── Data provided ──

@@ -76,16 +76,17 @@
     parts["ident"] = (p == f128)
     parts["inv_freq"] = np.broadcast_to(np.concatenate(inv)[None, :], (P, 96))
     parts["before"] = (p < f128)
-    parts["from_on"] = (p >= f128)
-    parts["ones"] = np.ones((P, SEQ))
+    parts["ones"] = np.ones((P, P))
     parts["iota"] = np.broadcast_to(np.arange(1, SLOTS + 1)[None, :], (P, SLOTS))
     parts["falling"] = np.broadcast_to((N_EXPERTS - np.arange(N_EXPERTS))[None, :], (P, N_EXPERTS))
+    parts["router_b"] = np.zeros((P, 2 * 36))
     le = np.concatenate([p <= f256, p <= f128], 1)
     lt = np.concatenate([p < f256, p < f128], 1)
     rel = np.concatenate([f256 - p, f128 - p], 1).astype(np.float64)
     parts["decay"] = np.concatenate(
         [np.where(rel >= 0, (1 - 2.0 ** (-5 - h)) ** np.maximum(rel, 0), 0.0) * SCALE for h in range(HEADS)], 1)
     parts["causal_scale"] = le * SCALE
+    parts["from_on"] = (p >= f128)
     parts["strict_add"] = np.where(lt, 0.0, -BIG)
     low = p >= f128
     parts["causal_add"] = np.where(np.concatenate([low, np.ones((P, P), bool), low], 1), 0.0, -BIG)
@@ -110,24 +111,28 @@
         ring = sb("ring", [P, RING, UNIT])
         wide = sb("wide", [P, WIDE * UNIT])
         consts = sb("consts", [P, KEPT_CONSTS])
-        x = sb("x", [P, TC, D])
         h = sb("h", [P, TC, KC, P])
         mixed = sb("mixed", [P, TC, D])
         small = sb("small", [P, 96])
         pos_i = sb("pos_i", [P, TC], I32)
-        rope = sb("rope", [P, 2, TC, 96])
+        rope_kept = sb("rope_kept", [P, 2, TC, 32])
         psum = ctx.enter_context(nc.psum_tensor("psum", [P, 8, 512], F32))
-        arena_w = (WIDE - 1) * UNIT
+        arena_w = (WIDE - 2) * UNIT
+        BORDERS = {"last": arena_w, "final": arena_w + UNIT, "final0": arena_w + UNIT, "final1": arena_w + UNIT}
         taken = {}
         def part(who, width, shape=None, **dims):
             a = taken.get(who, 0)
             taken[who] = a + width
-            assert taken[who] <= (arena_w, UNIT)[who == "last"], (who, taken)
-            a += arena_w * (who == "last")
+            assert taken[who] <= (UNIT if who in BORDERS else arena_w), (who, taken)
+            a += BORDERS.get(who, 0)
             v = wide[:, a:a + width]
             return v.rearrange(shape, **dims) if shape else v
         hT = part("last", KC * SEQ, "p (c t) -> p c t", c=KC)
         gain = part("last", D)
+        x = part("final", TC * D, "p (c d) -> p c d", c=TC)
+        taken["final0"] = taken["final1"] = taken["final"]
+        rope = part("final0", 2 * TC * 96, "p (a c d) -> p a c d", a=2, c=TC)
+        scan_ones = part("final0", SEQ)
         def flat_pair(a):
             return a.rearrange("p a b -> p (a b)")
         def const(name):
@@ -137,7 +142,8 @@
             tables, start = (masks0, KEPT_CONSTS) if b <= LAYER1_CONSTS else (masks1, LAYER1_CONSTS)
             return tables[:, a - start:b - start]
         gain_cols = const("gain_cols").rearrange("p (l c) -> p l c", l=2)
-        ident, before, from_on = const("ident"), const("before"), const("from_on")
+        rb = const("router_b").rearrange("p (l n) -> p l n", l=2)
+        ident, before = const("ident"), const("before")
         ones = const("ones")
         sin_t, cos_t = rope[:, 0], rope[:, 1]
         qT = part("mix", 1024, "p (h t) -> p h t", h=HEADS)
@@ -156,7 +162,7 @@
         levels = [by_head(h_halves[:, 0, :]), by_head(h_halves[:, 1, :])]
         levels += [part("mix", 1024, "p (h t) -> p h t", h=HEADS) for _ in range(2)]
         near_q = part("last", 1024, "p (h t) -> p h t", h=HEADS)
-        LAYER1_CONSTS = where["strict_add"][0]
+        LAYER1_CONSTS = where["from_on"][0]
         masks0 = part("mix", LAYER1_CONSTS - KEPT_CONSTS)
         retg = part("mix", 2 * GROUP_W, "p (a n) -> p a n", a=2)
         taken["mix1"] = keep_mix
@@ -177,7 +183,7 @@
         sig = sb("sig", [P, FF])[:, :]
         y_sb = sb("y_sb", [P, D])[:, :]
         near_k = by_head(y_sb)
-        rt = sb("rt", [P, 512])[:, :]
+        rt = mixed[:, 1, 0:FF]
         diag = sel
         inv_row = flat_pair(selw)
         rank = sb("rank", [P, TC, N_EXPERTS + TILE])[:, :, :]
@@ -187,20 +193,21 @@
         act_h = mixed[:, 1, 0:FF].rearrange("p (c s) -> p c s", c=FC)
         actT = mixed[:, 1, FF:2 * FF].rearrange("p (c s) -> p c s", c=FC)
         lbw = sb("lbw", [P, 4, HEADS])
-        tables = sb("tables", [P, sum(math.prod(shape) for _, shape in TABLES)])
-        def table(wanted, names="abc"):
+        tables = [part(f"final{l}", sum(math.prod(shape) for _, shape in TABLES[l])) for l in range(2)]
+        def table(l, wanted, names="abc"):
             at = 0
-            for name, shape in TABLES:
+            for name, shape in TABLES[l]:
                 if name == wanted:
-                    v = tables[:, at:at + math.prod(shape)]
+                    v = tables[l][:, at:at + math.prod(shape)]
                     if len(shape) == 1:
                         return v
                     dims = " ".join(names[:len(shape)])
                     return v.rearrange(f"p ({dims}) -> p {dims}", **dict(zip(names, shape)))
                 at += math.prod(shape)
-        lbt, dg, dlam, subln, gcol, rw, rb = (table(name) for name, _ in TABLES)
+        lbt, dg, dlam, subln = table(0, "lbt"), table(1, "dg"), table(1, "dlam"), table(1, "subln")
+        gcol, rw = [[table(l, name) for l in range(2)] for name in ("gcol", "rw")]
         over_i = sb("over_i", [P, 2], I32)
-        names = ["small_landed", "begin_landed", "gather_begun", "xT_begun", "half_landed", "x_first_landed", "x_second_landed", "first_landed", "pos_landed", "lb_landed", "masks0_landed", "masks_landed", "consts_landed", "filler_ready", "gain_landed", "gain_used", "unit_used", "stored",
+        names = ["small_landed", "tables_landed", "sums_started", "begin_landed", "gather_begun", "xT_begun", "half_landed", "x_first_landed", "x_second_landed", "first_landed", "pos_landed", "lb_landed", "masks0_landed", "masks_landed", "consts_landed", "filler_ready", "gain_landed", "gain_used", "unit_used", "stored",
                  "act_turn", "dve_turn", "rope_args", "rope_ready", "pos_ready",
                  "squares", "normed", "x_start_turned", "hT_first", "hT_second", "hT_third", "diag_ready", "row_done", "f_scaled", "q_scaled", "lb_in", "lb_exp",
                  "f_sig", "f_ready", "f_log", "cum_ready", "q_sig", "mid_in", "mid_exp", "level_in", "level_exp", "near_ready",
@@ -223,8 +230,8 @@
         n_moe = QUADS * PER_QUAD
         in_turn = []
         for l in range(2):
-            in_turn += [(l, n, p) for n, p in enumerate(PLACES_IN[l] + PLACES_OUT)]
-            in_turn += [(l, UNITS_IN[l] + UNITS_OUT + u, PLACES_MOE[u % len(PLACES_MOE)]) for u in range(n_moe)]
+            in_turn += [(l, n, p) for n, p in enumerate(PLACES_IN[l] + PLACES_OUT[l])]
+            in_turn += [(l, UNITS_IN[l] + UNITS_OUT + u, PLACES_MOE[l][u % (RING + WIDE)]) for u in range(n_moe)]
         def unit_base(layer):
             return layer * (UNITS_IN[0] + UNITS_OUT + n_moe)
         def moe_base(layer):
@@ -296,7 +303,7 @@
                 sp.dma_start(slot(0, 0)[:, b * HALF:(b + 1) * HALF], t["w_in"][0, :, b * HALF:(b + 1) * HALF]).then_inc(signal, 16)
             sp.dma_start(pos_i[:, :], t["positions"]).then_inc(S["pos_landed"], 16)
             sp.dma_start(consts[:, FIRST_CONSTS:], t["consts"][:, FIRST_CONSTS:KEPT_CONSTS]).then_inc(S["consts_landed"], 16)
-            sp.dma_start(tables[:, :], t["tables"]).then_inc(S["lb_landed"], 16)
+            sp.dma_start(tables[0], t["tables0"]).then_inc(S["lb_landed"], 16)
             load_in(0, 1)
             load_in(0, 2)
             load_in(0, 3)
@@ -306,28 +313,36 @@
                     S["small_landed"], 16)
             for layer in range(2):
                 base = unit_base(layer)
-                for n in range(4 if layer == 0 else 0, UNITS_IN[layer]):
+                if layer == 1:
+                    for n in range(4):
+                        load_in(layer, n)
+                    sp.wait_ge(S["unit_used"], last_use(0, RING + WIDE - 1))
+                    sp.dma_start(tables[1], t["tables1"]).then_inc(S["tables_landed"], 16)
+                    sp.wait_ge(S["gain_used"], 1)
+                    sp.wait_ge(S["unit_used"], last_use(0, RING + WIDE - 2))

───

§ The problem
Every line from the line containing "rel = np.concatenate([f256" through the line containing "2, TC, 32])" in the records above must be retyped exactly. Leave out the rest.

§ Response area
     rel = np.concatenate([f256 - p, f128 - p], 1).astype(np.float64)
     parts["decay"] = np.concatenate(
         [np.where(rel >= 0, (1 - 2.0 ** (-5 - h)) ** np.maximum(rel, 0), 0.0) * SCALE for h in range(HEADS)], 1)
     parts["causal_scale"] = le * SCALE
+    parts["from_on"] = (p >= f128)
     parts["strict_add"] = np.where(lt, 0.0, -BIG)
     low = p >= f128
     parts["causal_add"] = np.where(np.concatenate([low, np.ones((P, P), bool), low], 1), 0.0, -BIG)
@@ -110,24 +111,28 @@
         ring = sb("ring", [P, RING, UNIT])
         wide = sb("wide", [P, WIDE * UNIT])
         consts = sb("consts", [P, KEPT_CONSTS])
-        x = sb("x", [P, TC, D])
         h = sb("h", [P, TC, KC, P])
         mixed = sb("mixed", [P, TC, D])
         small = sb("small", [P, 96])
         pos_i = sb("pos_i", [P, TC], I32)
-        rope = sb("rope", [P, 2, TC, 96])
+        rope_kept = sb("rope_kept", [P, 2, TC, 32])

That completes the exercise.